## Data records
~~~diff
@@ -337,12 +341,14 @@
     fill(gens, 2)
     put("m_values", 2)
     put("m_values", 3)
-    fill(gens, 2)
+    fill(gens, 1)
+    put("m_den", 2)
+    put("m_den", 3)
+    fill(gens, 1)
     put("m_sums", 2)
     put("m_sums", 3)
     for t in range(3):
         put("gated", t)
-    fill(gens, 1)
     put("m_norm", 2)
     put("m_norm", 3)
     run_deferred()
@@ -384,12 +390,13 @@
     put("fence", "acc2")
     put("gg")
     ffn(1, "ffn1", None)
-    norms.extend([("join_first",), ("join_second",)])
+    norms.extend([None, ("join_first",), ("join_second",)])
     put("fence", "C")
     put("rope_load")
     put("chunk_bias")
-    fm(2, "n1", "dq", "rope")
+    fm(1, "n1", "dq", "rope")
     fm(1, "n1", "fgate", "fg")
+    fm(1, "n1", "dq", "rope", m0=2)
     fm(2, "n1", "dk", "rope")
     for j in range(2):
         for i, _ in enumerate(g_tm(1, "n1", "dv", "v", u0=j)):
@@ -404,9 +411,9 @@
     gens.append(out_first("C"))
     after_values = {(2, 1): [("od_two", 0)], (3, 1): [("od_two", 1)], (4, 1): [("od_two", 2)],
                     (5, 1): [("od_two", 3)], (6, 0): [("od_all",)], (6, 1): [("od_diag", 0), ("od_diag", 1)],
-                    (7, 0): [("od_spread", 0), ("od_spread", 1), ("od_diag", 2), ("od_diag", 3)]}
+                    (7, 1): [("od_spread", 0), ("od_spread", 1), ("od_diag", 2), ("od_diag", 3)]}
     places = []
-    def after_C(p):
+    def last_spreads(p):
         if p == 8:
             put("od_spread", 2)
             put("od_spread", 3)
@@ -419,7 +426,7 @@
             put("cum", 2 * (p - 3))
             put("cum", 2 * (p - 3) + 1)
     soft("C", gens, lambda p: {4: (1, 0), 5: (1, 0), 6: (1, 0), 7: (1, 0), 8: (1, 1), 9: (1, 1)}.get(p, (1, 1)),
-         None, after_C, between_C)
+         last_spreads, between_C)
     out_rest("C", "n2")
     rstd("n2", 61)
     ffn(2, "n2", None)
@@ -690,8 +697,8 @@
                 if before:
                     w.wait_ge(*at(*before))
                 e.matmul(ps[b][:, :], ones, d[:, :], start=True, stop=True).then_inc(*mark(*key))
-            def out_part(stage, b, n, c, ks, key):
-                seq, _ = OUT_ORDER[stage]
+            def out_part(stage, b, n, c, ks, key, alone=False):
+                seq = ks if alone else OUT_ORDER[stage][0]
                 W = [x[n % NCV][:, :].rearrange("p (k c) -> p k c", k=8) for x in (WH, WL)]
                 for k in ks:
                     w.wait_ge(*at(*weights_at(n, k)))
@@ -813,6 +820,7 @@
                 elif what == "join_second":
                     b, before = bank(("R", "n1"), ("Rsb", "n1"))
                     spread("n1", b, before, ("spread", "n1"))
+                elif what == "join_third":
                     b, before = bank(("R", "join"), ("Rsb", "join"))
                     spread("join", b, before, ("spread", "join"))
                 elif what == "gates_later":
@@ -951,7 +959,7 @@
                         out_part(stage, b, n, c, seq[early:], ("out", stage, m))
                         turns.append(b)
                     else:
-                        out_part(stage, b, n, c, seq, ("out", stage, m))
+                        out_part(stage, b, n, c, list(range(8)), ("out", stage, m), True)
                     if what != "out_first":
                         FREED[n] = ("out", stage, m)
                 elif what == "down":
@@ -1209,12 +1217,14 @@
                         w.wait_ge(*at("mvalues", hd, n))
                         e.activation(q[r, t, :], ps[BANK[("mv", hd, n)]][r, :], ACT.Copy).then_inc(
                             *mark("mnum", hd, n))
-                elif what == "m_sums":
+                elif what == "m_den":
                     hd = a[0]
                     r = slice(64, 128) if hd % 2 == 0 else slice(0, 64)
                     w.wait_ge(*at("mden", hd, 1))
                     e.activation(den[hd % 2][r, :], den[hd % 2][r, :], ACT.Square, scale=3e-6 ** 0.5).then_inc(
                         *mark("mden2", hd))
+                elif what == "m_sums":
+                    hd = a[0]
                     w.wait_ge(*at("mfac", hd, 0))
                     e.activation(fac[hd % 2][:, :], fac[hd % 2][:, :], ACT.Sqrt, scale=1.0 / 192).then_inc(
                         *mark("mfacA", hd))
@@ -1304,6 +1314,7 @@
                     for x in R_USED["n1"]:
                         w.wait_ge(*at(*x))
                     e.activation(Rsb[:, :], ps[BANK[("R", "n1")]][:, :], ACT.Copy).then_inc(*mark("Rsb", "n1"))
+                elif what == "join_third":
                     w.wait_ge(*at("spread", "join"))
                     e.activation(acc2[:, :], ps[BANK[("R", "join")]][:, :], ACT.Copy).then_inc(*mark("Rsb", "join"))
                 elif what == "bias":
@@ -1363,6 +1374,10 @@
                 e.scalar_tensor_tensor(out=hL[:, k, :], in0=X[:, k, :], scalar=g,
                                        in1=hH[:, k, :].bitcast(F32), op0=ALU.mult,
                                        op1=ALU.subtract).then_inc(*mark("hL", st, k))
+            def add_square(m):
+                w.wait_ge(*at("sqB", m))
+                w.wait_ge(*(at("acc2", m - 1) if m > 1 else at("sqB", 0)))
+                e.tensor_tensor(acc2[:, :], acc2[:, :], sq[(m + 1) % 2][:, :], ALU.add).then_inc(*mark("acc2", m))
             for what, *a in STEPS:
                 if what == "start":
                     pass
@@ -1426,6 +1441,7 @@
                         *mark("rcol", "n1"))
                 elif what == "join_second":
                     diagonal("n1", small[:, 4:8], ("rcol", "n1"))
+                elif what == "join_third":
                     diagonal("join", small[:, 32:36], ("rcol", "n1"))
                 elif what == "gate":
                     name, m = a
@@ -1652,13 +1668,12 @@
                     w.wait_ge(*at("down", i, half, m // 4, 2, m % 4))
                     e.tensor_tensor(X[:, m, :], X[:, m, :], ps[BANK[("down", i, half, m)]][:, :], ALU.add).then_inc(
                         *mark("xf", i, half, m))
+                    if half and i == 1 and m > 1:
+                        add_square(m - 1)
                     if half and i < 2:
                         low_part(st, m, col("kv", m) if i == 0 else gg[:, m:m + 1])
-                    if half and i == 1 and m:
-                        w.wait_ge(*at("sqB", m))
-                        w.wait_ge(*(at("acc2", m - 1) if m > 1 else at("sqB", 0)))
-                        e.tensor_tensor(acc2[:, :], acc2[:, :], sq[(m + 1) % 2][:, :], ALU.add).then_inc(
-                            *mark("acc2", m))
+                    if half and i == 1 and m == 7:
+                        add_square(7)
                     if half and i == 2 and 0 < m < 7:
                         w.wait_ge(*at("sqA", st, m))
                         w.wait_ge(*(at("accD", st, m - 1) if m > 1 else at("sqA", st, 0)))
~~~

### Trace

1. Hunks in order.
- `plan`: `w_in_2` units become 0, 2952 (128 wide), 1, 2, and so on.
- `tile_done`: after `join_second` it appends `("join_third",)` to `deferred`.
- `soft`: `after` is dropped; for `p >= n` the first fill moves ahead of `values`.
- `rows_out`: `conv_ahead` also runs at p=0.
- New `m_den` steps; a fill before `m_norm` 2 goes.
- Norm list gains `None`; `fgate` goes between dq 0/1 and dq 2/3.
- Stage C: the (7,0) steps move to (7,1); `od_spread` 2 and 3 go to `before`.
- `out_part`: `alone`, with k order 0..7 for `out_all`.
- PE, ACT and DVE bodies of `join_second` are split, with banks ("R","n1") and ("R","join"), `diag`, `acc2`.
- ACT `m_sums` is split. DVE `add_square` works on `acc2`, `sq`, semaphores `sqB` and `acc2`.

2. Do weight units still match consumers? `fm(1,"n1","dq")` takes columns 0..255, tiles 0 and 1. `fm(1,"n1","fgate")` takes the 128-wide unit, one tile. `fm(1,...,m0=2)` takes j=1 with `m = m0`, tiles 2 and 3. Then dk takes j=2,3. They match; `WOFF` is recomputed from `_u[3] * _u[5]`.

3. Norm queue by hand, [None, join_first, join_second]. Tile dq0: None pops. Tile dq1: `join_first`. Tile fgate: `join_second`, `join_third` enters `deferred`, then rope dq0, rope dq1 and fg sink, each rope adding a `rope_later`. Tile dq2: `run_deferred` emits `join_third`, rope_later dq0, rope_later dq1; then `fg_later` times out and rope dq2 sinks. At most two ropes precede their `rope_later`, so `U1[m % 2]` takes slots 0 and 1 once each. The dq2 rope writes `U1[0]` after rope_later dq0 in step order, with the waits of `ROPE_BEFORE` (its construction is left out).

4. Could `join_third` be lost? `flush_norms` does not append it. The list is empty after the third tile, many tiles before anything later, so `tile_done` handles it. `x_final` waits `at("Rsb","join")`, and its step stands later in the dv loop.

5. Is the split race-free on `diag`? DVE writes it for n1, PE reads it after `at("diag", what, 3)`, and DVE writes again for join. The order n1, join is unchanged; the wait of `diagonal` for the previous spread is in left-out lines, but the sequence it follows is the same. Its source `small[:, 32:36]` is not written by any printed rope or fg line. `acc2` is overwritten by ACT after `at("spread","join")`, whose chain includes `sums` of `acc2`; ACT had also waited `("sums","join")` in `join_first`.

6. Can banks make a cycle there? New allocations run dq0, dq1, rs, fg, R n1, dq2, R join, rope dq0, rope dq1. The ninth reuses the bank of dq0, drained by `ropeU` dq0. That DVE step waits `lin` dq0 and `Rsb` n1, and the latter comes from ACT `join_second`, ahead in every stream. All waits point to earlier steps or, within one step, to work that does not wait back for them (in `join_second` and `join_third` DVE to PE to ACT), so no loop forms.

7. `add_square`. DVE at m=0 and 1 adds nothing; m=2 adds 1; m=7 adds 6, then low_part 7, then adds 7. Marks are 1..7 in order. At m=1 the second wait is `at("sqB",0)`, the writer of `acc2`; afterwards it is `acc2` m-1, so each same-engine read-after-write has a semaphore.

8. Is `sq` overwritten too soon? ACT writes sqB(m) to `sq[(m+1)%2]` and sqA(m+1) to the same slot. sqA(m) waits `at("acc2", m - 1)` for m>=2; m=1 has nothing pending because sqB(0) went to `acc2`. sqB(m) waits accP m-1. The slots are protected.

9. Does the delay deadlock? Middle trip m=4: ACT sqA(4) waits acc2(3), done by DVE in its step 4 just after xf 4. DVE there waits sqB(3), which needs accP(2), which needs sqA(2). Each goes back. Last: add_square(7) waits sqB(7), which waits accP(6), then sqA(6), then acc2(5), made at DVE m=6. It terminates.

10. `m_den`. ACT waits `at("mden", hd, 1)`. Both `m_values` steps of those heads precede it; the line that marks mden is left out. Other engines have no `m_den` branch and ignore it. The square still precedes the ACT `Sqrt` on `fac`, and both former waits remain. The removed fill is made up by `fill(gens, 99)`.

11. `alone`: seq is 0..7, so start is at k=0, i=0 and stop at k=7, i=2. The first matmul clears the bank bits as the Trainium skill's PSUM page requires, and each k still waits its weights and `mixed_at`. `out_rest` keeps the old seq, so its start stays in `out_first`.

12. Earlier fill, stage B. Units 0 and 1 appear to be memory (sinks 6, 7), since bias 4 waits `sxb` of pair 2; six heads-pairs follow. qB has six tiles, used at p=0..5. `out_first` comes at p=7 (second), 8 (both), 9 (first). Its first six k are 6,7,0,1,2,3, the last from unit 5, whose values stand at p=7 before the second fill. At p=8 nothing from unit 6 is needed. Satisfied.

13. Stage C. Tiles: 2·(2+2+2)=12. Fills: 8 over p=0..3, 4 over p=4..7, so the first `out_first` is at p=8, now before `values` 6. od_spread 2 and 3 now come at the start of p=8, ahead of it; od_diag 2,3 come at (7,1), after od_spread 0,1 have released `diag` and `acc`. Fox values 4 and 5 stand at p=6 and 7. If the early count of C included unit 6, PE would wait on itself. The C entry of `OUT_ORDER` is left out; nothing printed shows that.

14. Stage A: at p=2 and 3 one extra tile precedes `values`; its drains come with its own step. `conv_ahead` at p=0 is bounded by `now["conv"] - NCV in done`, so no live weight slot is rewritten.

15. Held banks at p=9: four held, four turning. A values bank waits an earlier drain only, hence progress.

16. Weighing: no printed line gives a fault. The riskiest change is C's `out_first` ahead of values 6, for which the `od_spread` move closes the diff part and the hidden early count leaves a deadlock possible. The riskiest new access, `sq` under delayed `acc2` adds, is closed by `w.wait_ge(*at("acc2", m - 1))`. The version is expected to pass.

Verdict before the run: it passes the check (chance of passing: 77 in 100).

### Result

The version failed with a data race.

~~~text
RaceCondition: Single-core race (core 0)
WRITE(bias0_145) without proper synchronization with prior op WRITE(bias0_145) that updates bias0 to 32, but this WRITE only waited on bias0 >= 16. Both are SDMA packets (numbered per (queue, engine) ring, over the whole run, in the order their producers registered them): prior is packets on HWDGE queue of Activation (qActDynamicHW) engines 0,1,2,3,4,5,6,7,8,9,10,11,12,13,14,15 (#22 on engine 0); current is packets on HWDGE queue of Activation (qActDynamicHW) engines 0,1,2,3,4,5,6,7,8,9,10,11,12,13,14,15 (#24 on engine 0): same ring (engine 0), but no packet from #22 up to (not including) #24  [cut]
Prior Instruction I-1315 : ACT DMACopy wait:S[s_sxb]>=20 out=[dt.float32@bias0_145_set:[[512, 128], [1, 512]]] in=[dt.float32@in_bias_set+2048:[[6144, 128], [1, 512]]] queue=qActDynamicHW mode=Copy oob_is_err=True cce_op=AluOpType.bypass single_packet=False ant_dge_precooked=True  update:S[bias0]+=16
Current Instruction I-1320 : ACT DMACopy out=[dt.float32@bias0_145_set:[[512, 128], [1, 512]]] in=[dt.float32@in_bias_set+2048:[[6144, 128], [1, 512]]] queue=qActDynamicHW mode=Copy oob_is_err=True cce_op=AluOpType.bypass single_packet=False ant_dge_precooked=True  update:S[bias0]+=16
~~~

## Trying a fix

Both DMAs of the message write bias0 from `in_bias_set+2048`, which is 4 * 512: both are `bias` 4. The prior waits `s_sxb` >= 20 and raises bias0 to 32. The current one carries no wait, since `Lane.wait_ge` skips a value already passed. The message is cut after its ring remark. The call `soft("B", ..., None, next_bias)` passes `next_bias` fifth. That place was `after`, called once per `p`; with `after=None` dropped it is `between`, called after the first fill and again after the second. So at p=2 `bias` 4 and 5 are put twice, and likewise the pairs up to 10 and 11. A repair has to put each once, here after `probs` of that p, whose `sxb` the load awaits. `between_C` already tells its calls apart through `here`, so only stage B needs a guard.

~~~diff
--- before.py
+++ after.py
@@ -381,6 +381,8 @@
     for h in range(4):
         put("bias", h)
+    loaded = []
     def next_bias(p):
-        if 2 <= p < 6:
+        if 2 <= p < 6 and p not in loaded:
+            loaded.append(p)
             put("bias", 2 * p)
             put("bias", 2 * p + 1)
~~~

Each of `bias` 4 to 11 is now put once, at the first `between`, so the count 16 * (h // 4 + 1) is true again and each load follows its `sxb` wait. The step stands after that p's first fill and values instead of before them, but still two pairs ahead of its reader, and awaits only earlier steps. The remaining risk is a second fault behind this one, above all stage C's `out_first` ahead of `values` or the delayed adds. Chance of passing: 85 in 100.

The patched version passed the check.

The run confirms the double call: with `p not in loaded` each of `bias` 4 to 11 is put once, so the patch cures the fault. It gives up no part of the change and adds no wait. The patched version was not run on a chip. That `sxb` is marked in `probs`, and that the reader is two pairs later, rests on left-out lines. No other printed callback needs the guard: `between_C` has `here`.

## Problem description
Restate word for word the entries above from the line with "- Norm list" through the line with "5. Is the split", inclusive, leaving out everything else.

## Response below
- Norm list gains `None`; `fgate` goes between dq 0/1 and dq 2/3.
- Stage C: the (7,0) steps move to (7,1); `od_spread` 2 and 3 go to `before`.
- `out_part`: `alone`, with k order 0..7 for `out_all`.
- PE, ACT and DVE bodies of `join_second` are split, with banks ("R","n1") and ("R","join"), `diag`, `acc2`.
- ACT `m_sums` is split. DVE `add_square` works on `acc2`, `sq`, semaphores `sqB` and `acc2`.

2. Do weight units still match consumers? `fm(1,"n1","dq")` takes columns 0..255, tiles 0 and 1. `fm(1,"n1","fgate")` takes the 128-wide unit, one tile. `fm(1,...,m0=2)` takes j=1 with `m = m0`, tiles 2 and 3. Then dk takes j=2,3. They match; `WOFF` is recomputed from `_u[3] * _u[5]`.

3. Norm queue by hand, [None, join_first, join_second]. Tile dq0: None pops. Tile dq1: `join_first`. Tile fgate: `join_second`, `join_third` enters `deferred`, then rope dq0, rope dq1 and fg sink, each rope adding a `rope_later`. Tile dq2: `run_deferred` emits `join_third`, rope_later dq0, rope_later dq1; then `fg_later` times out and rope dq2 sinks. At most two ropes precede their `rope_later`, so `U1[m % 2]` takes slots 0 and 1 once each. The dq2 rope writes `U1[0]` after rope_later dq0 in step order, with the waits of `ROPE_BEFORE` (its construction is left out).

4. Could `join_third` be lost? `flush_norms` does not append it. The list is empty after the third tile, many tiles before anything later, so `tile_done` handles it. `x_final` waits `at("Rsb","join")`, and its step stands later in the dv loop.

5. Is the split race-free on `diag`? DVE writes it for n1, PE reads it after `at("diag", what, 3)`, and DVE writes again for join. The order n1, join is unchanged; the wait of `diagonal` for the previous spread is in left-out lines, but the sequence it follows is the same. Its source `small[:, 32:36]` is not written by any printed rope or fg line. `acc2` is overwritten by ACT after `at("spread","join")`, whose chain includes `sums` of `acc2`; ACT had also waited `("sums","join")` in `join_first`.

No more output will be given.